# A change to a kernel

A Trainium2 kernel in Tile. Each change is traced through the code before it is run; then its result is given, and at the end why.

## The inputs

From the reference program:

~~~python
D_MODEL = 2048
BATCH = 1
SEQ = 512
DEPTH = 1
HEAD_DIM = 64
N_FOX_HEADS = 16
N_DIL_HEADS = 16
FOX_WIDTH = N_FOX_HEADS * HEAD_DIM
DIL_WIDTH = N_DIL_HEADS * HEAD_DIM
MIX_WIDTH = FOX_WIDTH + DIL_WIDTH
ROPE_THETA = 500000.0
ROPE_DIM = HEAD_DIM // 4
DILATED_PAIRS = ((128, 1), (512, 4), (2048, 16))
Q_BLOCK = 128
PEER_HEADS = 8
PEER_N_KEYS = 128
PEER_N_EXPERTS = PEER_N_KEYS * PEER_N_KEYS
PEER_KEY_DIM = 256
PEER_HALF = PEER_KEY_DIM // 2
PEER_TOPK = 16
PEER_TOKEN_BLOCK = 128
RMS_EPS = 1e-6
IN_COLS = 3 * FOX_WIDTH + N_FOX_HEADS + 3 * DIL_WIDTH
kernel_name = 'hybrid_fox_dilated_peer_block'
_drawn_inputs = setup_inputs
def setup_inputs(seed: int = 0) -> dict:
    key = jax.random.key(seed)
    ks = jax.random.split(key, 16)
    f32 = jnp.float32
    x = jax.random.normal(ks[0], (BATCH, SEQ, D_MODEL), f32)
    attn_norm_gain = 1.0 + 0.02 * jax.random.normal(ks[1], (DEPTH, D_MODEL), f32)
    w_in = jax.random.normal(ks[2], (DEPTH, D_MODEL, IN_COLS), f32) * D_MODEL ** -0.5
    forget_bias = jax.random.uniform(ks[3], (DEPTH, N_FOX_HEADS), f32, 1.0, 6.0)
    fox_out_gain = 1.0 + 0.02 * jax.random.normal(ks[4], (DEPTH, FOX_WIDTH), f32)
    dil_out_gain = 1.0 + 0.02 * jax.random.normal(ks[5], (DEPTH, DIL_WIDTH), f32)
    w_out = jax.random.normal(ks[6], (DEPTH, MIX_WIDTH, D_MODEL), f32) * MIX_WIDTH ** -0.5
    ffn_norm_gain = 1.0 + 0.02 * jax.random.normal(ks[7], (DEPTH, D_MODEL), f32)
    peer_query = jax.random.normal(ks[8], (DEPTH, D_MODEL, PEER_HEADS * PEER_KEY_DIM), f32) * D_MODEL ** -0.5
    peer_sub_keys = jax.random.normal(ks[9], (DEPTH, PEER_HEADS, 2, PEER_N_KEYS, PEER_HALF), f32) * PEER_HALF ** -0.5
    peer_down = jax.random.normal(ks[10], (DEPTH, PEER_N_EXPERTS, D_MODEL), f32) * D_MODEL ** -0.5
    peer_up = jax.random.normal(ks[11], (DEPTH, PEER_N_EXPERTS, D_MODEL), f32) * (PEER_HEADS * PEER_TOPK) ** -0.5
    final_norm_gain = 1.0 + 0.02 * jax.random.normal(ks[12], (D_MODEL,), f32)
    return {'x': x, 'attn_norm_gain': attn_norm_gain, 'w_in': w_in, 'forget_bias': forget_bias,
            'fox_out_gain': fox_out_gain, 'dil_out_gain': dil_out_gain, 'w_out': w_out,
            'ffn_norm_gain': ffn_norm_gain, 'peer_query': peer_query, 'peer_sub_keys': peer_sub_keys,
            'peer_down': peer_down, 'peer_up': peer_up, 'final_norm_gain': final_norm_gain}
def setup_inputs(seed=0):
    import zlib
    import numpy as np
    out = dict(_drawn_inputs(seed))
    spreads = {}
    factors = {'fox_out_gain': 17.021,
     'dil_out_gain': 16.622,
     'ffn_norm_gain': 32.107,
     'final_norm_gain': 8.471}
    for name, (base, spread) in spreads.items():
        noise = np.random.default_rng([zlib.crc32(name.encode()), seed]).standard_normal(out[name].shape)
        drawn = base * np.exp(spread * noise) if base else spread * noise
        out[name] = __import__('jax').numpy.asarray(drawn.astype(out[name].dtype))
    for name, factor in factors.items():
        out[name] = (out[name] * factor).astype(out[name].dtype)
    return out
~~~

+++++

Output only an exact transcription of the lines above from the one with "PEER_TOPK = 16" up to and including the one with "ffn_norm_gain = 1.0".

PEER_TOPK = 16
PEER_TOKEN_BLOCK = 128
RMS_EPS = 1e-6
IN_COLS = 3 * FOX_WIDTH + N_FOX_HEADS + 3 * DIL_WIDTH
kernel_name = 'hybrid_fox_dilated_peer_block'
_drawn_inputs = setup_inputs
def setup_inputs(seed: int = 0) -> dict:
    key = jax.random.key(seed)
    ks = jax.random.split(key, 16)
    f32 = jnp.float32
    x = jax.random.normal(ks[0], (BATCH, SEQ, D_MODEL), f32)
    attn_norm_gain = 1.0 + 0.02 * jax.random.normal(ks[1], (DEPTH, D_MODEL), f32)
    w_in = jax.random.normal(ks[2], (DEPTH, D_MODEL, IN_COLS), f32) * D_MODEL ** -0.5
    forget_bias = jax.random.uniform(ks[3], (DEPTH, N_FOX_HEADS), f32, 1.0, 6.0)
    fox_out_gain = 1.0 + 0.02 * jax.random.normal(ks[4], (DEPTH, FOX_WIDTH), f32)
    dil_out_gain = 1.0 + 0.02 * jax.random.normal(ks[5], (DEPTH, DIL_WIDTH), f32)
    w_out = jax.random.normal(ks[6], (DEPTH, MIX_WIDTH, D_MODEL), f32) * MIX_WIDTH ** -0.5
    ffn_norm_gain = 1.0 + 0.02 * jax.random.normal(ks[7], (DEPTH, D_MODEL), f32)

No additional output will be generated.